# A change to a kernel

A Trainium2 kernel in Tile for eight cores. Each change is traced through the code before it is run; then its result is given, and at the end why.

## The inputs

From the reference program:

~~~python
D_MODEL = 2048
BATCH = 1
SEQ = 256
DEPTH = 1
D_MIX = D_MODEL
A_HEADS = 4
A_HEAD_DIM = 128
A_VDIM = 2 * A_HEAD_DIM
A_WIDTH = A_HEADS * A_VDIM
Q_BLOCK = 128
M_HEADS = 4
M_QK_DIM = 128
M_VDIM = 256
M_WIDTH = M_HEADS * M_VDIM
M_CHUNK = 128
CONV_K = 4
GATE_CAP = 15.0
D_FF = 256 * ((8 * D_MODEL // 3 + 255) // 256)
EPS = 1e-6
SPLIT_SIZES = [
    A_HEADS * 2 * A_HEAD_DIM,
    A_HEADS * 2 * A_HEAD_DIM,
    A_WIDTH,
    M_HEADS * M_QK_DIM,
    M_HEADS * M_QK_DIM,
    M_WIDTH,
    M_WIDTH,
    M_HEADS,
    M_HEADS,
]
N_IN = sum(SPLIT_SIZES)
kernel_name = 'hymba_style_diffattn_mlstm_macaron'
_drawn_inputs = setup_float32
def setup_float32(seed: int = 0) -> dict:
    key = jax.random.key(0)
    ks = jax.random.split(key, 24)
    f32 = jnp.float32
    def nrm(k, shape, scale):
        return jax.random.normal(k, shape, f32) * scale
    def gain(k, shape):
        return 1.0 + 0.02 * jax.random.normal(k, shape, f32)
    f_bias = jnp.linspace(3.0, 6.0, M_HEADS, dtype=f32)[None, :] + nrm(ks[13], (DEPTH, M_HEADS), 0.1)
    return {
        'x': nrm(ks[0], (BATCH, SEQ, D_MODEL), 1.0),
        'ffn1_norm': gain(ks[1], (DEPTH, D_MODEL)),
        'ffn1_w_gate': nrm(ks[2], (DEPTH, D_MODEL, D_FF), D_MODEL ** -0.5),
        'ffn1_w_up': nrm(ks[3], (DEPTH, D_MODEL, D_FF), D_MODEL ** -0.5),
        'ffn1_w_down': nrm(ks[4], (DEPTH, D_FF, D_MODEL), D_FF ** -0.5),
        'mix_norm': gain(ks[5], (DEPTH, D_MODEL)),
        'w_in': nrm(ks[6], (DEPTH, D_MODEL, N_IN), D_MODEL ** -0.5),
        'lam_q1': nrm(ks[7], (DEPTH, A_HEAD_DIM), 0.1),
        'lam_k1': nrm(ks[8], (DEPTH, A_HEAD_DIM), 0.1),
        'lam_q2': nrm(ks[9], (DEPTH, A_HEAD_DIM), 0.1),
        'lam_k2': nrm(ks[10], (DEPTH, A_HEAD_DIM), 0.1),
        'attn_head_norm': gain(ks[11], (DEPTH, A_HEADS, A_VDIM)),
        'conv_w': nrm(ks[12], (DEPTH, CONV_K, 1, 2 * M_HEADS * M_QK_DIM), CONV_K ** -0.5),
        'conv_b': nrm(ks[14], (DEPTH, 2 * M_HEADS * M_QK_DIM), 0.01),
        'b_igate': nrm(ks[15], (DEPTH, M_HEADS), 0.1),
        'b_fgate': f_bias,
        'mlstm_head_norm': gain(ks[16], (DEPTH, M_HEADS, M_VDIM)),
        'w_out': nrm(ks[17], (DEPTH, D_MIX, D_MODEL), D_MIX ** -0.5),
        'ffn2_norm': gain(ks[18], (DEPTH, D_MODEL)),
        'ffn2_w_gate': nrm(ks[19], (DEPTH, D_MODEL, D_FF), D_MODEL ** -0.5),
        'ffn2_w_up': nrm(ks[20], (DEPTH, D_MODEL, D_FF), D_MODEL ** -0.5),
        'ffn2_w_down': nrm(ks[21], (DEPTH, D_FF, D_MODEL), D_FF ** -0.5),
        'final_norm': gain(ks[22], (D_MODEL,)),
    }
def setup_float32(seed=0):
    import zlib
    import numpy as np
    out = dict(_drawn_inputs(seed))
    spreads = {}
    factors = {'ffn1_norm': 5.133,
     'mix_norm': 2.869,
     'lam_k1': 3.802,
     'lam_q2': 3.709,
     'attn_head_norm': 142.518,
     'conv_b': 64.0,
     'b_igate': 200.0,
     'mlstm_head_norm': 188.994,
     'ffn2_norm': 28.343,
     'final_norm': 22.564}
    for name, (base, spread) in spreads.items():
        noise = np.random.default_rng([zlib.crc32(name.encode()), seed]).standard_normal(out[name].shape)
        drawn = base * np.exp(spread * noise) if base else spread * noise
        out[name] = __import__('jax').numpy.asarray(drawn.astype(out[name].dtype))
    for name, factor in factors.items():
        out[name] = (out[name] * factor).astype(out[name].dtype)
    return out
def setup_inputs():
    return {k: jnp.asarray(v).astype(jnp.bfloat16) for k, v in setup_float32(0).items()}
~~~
■ ■ ■ ■ ■
#### ASSIGNED TASK
Write all the entries again precisely as they were given.

#### EXERCISE RESULT
# A change to a kernel

A Trainium2 kernel in Tile for eight cores. Each change is traced through the code before it is run; then its result is given, and at the end why.

## The inputs

From the reference program:

~~~python
D_MODEL = 2048
BATCH = 1
SEQ = 256
DEPTH = 1
D_MIX = D_MODEL
A_HEADS = 4
A_HEAD_DIM = 128
A_VDIM = 2 * A_HEAD_DIM
A_WIDTH = A_HEADS * A_VDIM
Q_BLOCK = 128
M_HEADS = 4
M_QK_DIM = 128
M_VDIM = 256
M_WIDTH = M_HEADS * M_VDIM
M_CHUNK = 128
CONV_K = 4
GATE_CAP = 15.0
D_FF = 256 * ((8 * D_MODEL // 3 + 255) // 256)
EPS = 1e-6
SPLIT_SIZES = [
    A_HEADS * 2 * A_HEAD_DIM,
    A_HEADS * 2 * A_HEAD_DIM,
    A_WIDTH,
    M_HEADS * M_QK_DIM,
    M_HEADS * M_QK_DIM,
    M_WIDTH,
    M_WIDTH,
    M_HEADS,
    M_HEADS,
]
N_IN = sum(SPLIT_SIZES)
kernel_name = 'hymba_style_diffattn_mlstm_macaron'
_drawn_inputs = setup_float32
def setup_float32(seed: int = 0) -> dict:
    key = jax.random.key(0)
    ks = jax.random.split(key, 24)
    f32 = jnp.float32
    def nrm(k, shape, scale):
        return jax.random.normal(k, shape, f32) * scale
    def gain(k, shape):
        return 1.0 + 0.02 * jax.random.normal(k, shape, f32)
    f_bias = jnp.linspace(3.0, 6.0, M_HEADS, dtype=f32)[None, :] + nrm(ks[13], (DEPTH, M_HEADS), 0.1)
    return {
        'x': nrm(ks[0], (BATCH, SEQ, D_MODEL), 1.0),
        'ffn1_norm': gain(ks[1], (DEPTH, D_MODEL)),
        'ffn1_w_gate': nrm(ks[2], (DEPTH, D_MODEL, D_FF), D_MODEL ** -0.5),
        'ffn1_w_up': nrm(ks[3], (DEPTH, D_MODEL, D_FF), D_MODEL ** -0.5),
        'ffn1_w_down': nrm(ks[4], (DEPTH, D_FF, D_MODEL), D_FF ** -0.5),
        'mix_norm': gain(ks[5], (DEPTH, D_MODEL)),
        'w_in': nrm(ks[6], (DEPTH, D_MODEL, N_IN), D_MODEL ** -0.5),
        'lam_q1': nrm(ks[7], (DEPTH, A_HEAD_DIM), 0.1),
        'lam_k1': nrm(ks[8], (DEPTH, A_HEAD_DIM), 0.1),
        'lam_q2': nrm(ks[9], (DEPTH, A_HEAD_DIM), 0.1),
        'lam_k2': nrm(ks[10], (DEPTH, A_HEAD_DIM), 0.1),
        'attn_head_norm': gain(ks[11], (DEPTH, A_HEADS, A_VDIM)),
        'conv_w': nrm(ks[12], (DEPTH, CONV_K, 1, 2 * M_HEADS * M_QK_DIM), CONV_K ** -0.5),
        'conv_b': nrm(ks[14], (DEPTH, 2 * M_HEADS * M_QK_DIM), 0.01),
        'b_igate': nrm(ks[15], (DEPTH, M_HEADS), 0.1),
        'b_fgate': f_bias,
        'mlstm_head_norm': gain(ks[16], (DEPTH, M_HEADS, M_VDIM)),
        'w_out': nrm(ks[17], (DEPTH, D_MIX, D_MODEL), D_MIX ** -0.5),
        'ffn2_norm': gain(ks[18], (DEPTH, D_MODEL)),
        'ffn2_w_gate': nrm(ks[19], (DEPTH, D_MODEL, D_FF), D_MODEL ** -0.5),
        'ffn2_w_up': nrm(ks[20], (DEPTH, D_MODEL, D_FF), D_MODEL ** -0.5),
        'ffn2_w_down': nrm(ks[21], (DEPTH, D_FF, D_MODEL), D_FF ** -0.5),
        'final_norm': gain(ks[22], (D_MODEL,)),
    }
def setup_float32(seed=0):
    import zlib
    import numpy as np
    out = dict(_drawn_inputs(seed))
    spreads = {}
    factors = {'ffn1_norm': 5.133,
     'mix_norm': 2.869,
     'lam_k1': 3.802,
     'lam_q2': 3.709,
     'attn_head_norm': 142.518,
     'conv_b': 64.0,
     'b_igate': 200.0,
     'mlstm_head_norm': 188.994,
     'ffn2_norm': 28.343,
     'final_norm': 22.564}
    for name, (base, spread) in spreads.items():
        noise = np.random.default_rng([zlib.crc32(name.encode()), seed]).standard_normal(out[name].shape)
        drawn = base * np.exp(spread * noise) if base else spread * noise
        out[name] = __import__('jax').numpy.asarray(drawn.astype(out[name].dtype))
    for name, factor in factors.items():
        out[name] = (out[name] * factor).astype(out[name].dtype)
    return out
def setup_inputs():
    return {k: jnp.asarray(v).astype(jnp.bfloat16) for k, v in setup_float32(0).items()}
~~~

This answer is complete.